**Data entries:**
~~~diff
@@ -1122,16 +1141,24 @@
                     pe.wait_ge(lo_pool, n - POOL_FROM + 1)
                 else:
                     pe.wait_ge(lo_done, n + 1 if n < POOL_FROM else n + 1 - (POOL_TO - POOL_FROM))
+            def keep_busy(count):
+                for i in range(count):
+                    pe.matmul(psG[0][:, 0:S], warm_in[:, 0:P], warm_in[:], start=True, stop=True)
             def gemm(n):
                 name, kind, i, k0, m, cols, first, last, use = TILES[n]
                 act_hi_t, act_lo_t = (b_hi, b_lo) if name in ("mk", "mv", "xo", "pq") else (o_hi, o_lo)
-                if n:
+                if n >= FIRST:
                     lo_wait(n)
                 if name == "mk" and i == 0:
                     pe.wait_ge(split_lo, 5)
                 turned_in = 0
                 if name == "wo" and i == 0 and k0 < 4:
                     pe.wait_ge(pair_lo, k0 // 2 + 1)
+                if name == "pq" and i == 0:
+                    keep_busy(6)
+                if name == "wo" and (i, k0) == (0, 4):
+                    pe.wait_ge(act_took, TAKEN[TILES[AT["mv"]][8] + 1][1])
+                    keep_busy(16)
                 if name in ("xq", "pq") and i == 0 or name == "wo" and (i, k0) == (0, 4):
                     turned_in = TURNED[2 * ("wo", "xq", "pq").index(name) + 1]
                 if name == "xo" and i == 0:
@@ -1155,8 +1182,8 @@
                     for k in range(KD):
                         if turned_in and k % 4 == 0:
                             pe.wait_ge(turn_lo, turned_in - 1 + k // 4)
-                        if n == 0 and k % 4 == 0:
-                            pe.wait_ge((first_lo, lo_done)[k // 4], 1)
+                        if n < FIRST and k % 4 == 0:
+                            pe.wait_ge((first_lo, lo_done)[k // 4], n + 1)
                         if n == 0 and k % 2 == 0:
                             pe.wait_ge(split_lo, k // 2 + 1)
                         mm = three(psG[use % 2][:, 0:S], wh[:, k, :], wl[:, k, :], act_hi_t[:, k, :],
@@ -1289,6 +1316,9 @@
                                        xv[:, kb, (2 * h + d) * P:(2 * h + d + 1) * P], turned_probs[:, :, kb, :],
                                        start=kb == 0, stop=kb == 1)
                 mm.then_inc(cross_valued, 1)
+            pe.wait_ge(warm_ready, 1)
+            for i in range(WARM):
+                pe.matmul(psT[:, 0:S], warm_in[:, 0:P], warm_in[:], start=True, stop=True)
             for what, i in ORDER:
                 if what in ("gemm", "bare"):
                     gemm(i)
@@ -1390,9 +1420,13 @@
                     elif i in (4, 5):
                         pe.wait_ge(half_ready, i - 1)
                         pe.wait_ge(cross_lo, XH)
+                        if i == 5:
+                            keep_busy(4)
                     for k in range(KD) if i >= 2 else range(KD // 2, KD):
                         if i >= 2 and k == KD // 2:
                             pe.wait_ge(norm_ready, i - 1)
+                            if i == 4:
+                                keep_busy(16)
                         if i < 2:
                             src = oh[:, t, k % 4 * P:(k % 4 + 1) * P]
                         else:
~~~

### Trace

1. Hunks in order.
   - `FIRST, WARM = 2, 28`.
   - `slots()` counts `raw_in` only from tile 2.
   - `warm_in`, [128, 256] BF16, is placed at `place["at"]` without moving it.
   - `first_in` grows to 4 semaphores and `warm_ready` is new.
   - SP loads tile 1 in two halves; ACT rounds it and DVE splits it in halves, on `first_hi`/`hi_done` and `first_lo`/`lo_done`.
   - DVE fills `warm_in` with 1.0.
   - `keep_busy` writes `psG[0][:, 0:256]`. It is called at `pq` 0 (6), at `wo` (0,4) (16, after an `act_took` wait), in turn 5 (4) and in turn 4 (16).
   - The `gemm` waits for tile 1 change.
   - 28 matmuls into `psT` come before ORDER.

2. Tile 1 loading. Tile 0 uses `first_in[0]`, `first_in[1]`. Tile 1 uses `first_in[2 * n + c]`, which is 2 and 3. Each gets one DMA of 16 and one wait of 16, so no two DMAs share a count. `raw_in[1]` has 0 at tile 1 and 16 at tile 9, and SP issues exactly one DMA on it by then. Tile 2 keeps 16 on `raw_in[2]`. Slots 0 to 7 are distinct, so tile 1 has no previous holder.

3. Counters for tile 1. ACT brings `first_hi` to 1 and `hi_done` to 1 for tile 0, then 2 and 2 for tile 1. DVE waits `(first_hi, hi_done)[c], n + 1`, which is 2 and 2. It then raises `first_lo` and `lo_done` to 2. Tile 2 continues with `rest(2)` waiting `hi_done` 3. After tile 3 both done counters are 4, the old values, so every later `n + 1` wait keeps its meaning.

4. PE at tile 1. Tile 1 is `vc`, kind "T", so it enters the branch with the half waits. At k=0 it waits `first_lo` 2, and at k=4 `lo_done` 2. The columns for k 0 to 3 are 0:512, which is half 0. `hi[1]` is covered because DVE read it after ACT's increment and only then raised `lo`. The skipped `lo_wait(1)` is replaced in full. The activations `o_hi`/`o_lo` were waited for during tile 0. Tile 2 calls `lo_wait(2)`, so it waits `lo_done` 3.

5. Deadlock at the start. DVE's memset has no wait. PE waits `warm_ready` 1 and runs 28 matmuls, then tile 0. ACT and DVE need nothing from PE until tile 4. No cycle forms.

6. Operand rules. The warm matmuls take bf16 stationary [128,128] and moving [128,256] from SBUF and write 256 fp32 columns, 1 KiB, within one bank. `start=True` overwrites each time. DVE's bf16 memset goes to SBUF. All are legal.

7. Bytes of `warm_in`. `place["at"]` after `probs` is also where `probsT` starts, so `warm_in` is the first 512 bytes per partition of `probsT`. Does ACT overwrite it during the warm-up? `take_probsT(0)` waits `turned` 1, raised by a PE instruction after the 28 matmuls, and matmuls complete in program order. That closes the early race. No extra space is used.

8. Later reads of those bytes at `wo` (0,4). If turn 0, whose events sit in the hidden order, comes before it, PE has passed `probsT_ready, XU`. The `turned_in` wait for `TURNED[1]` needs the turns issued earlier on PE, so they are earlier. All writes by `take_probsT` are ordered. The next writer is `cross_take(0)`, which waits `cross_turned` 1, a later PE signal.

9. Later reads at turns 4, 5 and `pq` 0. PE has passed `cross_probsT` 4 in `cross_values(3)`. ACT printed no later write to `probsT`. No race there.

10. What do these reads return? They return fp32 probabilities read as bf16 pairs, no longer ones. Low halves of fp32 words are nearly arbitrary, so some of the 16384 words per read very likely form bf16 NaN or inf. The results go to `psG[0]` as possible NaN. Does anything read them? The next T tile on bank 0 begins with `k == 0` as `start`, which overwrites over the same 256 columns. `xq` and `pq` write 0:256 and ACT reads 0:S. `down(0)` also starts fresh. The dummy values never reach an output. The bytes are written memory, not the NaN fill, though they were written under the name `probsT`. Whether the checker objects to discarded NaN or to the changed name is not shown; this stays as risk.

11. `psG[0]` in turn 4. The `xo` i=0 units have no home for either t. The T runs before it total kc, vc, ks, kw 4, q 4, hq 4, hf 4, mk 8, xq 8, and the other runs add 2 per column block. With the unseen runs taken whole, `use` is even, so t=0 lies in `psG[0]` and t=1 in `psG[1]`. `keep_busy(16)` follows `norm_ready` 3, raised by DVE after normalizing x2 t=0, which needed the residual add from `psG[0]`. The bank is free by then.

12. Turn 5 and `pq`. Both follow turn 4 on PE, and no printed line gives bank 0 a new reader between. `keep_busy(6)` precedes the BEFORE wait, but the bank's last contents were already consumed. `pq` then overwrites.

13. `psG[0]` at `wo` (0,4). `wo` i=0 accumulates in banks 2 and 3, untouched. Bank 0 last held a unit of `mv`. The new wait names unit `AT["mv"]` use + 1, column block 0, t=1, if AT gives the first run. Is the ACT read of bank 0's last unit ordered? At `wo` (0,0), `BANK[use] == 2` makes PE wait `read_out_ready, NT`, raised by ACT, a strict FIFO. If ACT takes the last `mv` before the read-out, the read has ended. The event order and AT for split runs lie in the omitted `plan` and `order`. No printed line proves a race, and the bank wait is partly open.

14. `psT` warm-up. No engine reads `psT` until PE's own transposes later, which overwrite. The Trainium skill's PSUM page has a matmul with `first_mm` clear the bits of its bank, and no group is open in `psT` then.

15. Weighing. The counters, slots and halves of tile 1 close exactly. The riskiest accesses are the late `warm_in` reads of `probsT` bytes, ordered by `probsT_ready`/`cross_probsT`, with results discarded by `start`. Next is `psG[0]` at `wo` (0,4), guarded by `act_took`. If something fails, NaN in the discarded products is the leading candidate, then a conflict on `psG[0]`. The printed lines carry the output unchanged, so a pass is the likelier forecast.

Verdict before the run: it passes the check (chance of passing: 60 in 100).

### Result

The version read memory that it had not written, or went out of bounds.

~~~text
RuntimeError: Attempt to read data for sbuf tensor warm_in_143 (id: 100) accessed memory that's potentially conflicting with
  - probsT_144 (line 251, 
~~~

**What the task asks:**
Starting from the line containing "15. Weighing. The", repeat each line through the end of the entries, exactly.

**Reply:**
15. Weighing. The counters, slots and halves of tile 1 close exactly. The riskiest accesses are the late `warm_in` reads of `probsT` bytes, ordered by `probsT_ready`/`cross_probsT`, with results discarded by `start`. Next is `psG[0]` at `wo` (0,4), guarded by `act_took`. If something fails, NaN in the discarded products is the leading candidate, then a conflict on `psG[0]`. The printed lines carry the output unchanged, so a pass is the likelier forecast.

Verdict before the run: it passes the check (chance of passing: 60 in 100).

### Result

The version read memory that it had not written, or went out of bounds.

~~~text
RuntimeError: Attempt to read data for sbuf tensor warm_in_143 (id: 100) accessed memory that's potentially conflicting with
  - probsT_144 (line 251, 
~~~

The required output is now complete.